**Extracted records**

- - -

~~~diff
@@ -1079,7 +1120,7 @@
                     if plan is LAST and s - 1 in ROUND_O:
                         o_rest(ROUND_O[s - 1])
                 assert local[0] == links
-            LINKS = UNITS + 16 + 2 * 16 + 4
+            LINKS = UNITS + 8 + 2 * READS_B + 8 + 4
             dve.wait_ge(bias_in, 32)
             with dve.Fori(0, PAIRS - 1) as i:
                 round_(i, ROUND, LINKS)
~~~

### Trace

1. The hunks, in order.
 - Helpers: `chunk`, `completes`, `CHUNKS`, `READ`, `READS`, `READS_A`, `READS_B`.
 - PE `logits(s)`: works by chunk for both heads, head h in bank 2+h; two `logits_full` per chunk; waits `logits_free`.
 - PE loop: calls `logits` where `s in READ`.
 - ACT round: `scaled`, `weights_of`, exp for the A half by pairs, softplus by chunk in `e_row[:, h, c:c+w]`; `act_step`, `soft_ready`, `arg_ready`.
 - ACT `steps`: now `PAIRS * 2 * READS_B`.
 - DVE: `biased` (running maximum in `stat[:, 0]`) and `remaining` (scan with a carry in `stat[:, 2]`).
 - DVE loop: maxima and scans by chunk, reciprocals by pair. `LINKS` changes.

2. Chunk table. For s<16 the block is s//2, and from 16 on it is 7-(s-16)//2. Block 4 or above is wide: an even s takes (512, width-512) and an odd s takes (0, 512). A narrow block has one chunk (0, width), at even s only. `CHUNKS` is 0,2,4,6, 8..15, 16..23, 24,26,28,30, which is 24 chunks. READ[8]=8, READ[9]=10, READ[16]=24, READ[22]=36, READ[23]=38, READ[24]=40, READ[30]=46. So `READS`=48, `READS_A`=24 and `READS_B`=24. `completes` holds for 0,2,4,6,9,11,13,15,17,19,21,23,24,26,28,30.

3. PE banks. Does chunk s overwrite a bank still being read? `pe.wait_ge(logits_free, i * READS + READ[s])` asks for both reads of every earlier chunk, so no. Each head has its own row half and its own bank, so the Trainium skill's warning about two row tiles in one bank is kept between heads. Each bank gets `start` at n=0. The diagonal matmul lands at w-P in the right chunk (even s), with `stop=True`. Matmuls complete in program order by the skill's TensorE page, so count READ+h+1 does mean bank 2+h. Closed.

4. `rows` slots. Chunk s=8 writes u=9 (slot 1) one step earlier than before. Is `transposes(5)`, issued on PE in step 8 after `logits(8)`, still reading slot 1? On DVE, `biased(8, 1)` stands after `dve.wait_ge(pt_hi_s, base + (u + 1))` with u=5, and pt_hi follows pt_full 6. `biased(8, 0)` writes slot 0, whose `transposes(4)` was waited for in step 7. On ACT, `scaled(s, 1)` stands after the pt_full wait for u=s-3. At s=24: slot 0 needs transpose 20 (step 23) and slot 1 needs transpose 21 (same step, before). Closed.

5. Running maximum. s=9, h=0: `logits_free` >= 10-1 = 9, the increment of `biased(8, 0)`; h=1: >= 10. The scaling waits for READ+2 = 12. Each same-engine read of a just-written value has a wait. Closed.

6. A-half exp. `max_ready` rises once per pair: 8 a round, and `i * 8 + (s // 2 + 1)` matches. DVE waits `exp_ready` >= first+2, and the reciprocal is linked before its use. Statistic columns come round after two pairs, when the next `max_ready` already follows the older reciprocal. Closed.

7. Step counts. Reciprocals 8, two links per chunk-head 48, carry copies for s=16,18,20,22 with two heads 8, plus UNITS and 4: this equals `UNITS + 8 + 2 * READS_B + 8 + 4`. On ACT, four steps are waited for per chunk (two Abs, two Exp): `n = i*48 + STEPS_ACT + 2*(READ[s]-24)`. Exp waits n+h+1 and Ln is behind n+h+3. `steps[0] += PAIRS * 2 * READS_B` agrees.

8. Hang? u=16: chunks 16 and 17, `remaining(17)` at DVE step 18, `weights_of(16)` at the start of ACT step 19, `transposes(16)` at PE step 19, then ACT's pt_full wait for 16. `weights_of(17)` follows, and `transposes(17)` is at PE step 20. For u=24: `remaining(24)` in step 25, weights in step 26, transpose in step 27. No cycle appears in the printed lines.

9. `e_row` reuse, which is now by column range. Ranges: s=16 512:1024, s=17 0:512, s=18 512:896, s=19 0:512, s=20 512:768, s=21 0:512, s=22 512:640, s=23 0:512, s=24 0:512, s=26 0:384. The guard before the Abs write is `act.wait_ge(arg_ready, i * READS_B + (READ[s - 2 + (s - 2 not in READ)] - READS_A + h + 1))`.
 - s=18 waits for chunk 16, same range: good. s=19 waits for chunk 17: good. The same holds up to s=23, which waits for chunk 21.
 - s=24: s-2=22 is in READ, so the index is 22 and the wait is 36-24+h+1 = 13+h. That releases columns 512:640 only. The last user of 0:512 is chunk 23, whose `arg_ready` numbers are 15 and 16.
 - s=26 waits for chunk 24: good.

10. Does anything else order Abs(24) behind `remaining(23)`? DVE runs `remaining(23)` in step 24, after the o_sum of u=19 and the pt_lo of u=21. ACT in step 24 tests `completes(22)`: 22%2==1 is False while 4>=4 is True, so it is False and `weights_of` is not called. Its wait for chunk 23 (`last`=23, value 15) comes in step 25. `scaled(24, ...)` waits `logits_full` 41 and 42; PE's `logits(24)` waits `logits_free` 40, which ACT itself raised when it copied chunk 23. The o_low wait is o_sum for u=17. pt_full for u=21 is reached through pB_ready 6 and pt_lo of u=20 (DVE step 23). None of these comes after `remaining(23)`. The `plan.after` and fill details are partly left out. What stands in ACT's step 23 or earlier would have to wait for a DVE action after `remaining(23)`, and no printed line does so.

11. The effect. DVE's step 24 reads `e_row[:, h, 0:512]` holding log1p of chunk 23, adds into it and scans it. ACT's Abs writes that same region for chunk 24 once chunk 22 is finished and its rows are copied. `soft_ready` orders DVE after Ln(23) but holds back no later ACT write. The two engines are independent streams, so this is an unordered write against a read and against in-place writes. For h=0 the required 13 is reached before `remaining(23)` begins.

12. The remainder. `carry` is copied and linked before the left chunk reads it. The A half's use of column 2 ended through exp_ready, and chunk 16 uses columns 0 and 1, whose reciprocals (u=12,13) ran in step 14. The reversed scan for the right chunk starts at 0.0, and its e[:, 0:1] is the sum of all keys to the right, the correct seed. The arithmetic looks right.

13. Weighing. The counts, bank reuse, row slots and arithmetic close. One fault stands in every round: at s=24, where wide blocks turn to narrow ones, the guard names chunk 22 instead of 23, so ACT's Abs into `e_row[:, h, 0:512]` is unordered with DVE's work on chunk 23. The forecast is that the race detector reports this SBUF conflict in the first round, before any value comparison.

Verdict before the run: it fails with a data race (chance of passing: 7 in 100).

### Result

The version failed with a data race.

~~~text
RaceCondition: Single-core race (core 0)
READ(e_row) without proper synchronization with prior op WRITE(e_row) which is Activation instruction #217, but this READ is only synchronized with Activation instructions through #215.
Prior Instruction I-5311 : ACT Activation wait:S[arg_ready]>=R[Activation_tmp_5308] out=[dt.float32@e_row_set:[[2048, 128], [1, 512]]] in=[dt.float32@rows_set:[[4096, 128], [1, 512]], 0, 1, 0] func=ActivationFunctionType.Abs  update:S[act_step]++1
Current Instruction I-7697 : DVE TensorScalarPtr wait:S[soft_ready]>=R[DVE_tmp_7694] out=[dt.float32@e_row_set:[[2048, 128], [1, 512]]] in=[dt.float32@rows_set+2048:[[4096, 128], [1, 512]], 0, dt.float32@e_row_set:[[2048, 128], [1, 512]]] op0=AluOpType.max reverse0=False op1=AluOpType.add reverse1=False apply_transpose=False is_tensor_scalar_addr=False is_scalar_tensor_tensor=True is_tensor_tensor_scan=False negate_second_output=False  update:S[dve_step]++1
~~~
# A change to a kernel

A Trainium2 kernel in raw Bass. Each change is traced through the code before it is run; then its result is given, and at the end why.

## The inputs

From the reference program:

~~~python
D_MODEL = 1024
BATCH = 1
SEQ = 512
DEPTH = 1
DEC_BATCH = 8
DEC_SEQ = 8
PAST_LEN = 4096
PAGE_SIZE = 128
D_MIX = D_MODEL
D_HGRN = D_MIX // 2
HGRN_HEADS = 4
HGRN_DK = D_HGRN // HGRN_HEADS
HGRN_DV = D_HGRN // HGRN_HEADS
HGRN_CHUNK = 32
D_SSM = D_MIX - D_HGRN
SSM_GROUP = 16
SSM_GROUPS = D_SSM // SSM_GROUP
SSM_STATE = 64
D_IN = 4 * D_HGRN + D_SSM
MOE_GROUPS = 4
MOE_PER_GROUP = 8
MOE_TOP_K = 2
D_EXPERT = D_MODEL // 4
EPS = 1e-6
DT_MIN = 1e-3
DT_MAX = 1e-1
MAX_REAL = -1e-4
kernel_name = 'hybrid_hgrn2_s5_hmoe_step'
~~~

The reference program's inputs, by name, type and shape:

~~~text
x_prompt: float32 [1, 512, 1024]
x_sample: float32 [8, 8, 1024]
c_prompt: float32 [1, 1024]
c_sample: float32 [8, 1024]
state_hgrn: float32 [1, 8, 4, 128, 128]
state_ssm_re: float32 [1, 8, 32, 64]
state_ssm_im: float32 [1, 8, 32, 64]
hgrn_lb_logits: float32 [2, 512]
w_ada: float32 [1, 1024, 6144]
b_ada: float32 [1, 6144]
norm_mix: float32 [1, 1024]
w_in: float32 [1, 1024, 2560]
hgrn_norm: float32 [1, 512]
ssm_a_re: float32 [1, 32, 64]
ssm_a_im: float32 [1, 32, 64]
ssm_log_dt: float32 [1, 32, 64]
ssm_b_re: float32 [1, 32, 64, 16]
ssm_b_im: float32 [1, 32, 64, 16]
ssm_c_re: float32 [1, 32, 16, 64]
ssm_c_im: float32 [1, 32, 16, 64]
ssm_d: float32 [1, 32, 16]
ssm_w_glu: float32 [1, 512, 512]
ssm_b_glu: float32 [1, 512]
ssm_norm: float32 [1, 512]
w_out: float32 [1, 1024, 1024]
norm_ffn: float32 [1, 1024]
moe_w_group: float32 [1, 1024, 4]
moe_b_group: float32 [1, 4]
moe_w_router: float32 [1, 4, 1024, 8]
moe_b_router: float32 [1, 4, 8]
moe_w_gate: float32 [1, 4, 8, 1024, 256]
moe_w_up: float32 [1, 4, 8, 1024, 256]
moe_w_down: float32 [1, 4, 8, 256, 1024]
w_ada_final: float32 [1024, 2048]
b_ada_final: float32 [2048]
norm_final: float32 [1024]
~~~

- - -

**What you are asked to do**
Would you show each line of the listing above that has the string "data"?

**Answer for this exercise**
Verdict before the run: it fails with a data race (chance of passing: 7 in 100).
The version failed with a data race.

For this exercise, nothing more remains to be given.